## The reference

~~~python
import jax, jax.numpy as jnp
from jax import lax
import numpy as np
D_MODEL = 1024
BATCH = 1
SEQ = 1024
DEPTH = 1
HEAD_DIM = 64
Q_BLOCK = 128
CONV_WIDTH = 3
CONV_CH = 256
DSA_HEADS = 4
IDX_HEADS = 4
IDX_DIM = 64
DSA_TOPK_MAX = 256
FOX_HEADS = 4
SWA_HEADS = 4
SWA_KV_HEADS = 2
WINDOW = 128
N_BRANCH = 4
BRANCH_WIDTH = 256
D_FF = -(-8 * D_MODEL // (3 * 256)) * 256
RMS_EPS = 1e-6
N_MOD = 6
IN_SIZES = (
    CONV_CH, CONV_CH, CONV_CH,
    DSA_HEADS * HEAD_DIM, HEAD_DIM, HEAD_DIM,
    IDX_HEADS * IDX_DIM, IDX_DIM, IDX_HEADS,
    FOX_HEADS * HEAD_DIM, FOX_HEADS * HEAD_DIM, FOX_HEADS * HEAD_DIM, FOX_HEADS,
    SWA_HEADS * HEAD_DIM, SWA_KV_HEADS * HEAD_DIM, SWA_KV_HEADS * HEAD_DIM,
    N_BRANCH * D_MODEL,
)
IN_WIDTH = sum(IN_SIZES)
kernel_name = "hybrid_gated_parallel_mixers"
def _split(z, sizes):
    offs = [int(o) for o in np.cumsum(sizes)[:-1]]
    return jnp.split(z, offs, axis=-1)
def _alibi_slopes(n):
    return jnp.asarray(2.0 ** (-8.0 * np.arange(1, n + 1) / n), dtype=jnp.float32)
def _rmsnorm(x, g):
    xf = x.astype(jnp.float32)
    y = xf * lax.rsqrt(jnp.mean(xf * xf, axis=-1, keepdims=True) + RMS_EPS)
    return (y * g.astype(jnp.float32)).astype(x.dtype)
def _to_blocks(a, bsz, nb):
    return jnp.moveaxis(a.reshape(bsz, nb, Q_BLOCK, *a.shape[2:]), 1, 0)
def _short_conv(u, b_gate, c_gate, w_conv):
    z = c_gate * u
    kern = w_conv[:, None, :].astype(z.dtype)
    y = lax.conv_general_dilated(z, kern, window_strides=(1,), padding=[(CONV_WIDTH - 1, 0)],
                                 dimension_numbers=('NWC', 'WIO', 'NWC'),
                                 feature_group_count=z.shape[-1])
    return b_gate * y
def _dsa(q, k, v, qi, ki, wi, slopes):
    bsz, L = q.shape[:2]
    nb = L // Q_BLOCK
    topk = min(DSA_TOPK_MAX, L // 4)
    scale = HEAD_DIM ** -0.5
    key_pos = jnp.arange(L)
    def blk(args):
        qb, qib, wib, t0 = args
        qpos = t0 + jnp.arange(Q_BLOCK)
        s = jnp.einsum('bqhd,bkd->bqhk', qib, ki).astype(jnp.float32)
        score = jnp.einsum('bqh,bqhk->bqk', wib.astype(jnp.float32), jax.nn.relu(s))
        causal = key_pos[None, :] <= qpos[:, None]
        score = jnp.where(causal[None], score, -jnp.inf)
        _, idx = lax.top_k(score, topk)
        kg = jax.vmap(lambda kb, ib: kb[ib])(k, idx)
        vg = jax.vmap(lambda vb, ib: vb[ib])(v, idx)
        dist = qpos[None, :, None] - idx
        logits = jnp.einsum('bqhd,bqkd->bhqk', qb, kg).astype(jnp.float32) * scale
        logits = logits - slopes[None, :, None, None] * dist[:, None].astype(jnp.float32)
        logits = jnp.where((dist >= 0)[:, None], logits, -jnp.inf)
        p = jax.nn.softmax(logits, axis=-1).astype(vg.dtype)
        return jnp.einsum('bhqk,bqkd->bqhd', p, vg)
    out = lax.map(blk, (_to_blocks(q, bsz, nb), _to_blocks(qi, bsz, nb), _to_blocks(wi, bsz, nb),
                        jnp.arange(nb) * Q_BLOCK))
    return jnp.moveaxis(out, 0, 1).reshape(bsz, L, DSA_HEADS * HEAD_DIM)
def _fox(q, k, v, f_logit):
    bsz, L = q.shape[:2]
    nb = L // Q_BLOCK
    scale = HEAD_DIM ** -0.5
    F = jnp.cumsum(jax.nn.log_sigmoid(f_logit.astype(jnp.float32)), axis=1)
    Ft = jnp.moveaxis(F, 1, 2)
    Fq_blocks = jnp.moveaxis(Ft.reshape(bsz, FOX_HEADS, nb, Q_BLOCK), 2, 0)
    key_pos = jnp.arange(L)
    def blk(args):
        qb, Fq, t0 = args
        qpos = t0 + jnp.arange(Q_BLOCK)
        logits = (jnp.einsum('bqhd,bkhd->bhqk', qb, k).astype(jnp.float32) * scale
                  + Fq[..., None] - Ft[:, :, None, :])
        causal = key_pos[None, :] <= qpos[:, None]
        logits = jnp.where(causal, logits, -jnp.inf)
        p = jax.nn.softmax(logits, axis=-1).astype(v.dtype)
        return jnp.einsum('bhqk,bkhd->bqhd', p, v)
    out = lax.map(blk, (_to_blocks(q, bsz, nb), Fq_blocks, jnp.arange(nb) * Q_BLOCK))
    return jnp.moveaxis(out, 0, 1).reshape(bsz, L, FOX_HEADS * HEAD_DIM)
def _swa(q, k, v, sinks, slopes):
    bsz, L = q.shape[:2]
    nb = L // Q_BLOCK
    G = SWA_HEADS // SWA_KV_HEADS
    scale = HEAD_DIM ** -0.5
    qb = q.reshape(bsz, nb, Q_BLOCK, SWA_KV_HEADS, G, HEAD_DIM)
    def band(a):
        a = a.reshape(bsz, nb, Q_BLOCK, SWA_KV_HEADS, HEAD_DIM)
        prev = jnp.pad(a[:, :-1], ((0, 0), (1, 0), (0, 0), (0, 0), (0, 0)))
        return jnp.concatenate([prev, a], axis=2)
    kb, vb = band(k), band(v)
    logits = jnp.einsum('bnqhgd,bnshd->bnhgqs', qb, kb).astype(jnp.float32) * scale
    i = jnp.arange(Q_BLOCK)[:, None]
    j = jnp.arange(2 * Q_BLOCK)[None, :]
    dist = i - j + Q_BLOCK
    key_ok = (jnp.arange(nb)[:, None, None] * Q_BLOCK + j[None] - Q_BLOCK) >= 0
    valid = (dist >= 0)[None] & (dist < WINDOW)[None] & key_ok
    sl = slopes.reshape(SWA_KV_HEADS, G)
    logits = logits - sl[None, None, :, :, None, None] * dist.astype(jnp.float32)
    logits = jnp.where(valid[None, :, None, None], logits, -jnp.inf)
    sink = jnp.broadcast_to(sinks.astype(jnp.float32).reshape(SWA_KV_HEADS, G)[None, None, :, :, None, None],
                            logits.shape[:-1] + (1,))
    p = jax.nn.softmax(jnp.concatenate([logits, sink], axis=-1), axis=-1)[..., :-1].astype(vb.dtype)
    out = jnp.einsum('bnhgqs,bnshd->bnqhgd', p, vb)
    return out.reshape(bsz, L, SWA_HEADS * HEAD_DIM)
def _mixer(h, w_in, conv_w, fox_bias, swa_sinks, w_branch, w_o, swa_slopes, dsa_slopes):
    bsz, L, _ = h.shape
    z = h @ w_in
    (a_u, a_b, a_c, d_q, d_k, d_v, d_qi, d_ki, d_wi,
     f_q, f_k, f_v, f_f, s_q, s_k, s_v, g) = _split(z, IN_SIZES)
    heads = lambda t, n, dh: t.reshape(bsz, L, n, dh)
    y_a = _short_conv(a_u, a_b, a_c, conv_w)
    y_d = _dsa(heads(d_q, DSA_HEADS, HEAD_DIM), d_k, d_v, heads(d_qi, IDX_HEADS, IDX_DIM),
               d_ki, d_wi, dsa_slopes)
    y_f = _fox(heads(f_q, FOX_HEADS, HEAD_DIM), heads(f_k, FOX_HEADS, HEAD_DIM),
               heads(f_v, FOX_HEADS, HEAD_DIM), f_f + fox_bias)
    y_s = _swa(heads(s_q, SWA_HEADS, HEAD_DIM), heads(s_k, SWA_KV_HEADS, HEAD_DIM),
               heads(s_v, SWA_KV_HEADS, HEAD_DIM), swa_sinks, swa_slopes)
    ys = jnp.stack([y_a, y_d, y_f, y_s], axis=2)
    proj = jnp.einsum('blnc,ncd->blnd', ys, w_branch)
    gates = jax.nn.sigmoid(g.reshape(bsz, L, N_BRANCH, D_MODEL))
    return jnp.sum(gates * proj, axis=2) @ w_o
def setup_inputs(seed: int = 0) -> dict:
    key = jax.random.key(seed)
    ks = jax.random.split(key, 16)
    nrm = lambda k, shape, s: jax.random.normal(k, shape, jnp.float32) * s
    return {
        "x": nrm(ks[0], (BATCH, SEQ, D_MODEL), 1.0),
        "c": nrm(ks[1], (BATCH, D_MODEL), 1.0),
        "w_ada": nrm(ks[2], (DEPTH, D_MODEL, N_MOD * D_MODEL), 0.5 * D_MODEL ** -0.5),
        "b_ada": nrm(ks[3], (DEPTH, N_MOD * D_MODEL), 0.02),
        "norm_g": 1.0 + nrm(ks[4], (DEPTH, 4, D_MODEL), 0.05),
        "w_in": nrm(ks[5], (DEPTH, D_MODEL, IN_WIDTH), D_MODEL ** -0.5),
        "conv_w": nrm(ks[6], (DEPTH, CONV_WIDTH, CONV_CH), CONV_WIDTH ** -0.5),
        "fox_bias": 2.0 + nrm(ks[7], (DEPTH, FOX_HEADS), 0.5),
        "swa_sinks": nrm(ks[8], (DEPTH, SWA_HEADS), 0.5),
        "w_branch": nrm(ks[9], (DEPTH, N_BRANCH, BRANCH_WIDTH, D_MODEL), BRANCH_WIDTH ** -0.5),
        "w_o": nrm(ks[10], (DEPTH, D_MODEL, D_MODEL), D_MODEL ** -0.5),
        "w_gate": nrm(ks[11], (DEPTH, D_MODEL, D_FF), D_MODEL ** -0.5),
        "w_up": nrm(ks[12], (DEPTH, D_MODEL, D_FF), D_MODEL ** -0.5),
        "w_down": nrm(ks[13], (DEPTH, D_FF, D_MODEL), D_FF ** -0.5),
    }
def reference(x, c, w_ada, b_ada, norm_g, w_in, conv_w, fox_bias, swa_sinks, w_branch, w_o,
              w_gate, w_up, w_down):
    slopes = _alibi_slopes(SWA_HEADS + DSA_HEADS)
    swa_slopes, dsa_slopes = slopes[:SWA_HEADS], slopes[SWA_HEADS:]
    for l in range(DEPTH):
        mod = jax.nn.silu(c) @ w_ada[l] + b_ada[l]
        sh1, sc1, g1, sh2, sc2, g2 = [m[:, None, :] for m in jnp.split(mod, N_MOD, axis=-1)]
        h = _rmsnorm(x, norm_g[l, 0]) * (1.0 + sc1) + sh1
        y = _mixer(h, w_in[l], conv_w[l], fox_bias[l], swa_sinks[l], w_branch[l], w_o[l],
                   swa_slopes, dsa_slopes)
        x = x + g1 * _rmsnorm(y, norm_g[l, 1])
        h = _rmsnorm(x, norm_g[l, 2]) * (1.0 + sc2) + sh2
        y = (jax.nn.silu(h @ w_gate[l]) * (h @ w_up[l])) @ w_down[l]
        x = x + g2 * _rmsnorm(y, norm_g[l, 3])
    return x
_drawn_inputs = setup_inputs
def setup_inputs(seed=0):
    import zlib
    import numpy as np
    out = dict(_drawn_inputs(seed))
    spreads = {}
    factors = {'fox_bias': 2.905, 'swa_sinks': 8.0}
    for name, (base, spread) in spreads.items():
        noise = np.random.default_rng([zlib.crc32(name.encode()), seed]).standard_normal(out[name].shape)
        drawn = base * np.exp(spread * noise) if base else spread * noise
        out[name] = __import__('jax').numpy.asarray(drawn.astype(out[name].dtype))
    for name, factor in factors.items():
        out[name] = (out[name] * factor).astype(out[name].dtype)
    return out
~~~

==

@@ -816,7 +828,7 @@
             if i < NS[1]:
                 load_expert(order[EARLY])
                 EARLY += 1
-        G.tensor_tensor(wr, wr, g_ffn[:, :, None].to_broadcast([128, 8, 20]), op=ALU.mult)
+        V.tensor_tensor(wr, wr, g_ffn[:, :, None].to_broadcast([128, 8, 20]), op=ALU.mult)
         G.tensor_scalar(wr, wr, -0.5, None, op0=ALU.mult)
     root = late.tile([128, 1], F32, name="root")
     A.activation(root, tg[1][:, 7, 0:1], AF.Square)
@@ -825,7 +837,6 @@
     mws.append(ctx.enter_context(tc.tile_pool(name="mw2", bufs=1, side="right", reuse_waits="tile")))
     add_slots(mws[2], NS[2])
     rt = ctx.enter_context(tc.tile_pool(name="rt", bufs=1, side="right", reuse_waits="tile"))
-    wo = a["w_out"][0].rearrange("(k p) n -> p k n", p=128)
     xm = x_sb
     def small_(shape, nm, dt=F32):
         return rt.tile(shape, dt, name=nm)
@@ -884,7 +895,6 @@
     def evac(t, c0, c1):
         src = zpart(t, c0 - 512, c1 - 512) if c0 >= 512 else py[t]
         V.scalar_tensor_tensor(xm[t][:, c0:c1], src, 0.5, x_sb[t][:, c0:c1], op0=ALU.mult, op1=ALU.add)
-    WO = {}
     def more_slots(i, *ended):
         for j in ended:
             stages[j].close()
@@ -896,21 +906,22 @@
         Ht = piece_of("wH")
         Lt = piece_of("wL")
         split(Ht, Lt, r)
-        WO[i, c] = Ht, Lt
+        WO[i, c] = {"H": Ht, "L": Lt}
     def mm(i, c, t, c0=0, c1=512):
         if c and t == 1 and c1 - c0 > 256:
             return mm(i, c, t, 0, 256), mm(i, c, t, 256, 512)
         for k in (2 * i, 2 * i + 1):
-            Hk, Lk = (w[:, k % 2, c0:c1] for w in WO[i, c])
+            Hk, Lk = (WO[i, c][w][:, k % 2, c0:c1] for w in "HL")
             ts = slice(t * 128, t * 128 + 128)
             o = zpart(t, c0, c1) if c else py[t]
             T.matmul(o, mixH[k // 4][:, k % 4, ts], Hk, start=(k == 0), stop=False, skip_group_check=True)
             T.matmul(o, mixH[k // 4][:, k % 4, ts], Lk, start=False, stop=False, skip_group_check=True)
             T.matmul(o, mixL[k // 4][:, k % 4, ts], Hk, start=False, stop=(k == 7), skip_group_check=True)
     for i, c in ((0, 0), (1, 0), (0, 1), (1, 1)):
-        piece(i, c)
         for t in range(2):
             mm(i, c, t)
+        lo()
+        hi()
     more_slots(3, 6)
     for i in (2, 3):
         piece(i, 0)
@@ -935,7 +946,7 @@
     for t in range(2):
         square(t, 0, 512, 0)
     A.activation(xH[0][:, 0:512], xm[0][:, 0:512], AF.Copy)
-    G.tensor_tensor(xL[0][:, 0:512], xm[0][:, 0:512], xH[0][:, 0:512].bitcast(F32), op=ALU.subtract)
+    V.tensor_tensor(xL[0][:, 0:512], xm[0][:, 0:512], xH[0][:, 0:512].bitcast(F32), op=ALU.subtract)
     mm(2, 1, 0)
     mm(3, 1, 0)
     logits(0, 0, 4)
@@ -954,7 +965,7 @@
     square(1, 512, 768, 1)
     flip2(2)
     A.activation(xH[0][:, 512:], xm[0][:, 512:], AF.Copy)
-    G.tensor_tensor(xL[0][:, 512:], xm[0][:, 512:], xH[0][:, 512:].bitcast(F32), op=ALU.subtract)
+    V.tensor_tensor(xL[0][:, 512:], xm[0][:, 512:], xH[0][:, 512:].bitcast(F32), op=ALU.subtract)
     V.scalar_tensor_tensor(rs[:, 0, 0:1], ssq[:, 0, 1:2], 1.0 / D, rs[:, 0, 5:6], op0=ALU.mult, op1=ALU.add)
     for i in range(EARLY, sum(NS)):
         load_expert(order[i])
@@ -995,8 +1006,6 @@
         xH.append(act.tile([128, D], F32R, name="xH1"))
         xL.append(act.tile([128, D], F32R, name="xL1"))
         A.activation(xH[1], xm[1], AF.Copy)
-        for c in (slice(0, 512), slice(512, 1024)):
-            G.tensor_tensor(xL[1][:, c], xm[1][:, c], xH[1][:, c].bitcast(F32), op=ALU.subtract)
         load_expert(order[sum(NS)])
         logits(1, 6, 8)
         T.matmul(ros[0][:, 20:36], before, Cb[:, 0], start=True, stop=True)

> **Work to be completed**: Search the listing above for the lines with "G = SWA_HEADS // SWA_KV_HEADS" and "f_q, f_k, f_v, f_f, s_q, s_k, s_v, g)", then output those lines and all lines between them exactly.

> **Answer to the exercise**:
    G = SWA_HEADS // SWA_KV_HEADS
    scale = HEAD_DIM ** -0.5
    qb = q.reshape(bsz, nb, Q_BLOCK, SWA_KV_HEADS, G, HEAD_DIM)
    def band(a):
        a = a.reshape(bsz, nb, Q_BLOCK, SWA_KV_HEADS, HEAD_DIM)
        prev = jnp.pad(a[:, :-1], ((0, 0), (1, 0), (0, 0), (0, 0), (0, 0)))
        return jnp.concatenate([prev, a], axis=2)
    kb, vb = band(k), band(v)
    logits = jnp.einsum('bnqhgd,bnshd->bnhgqs', qb, kb).astype(jnp.float32) * scale
    i = jnp.arange(Q_BLOCK)[:, None]
    j = jnp.arange(2 * Q_BLOCK)[None, :]
    dist = i - j + Q_BLOCK
    key_ok = (jnp.arange(nb)[:, None, None] * Q_BLOCK + j[None] - Q_BLOCK) >= 0
    valid = (dist >= 0)[None] & (dist < WINDOW)[None] & key_ok
    sl = slopes.reshape(SWA_KV_HEADS, G)
    logits = logits - sl[None, None, :, :, None, None] * dist.astype(jnp.float32)
    logits = jnp.where(valid[None, :, None, None], logits, -jnp.inf)
    sink = jnp.broadcast_to(sinks.astype(jnp.float32).reshape(SWA_KV_HEADS, G)[None, None, :, :, None, None],
                            logits.shape[:-1] + (1,))
    p = jax.nn.softmax(jnp.concatenate([logits, sink], axis=-1), axis=-1)[..., :-1].astype(vb.dtype)
    out = jnp.einsum('bnhgqs,bnshd->bnqhgd', p, vb)
    return out.reshape(bsz, L, SWA_HEADS * HEAD_DIM)
def _mixer(h, w_in, conv_w, fox_bias, swa_sinks, w_branch, w_o, swa_slopes, dsa_slopes):
    bsz, L, _ = h.shape
    z = h @ w_in
    (a_u, a_b, a_c, d_q, d_k, d_v, d_qi, d_ki, d_wi,
     f_q, f_k, f_v, f_f, s_q, s_k, s_v, g) = _split(z, IN_SIZES)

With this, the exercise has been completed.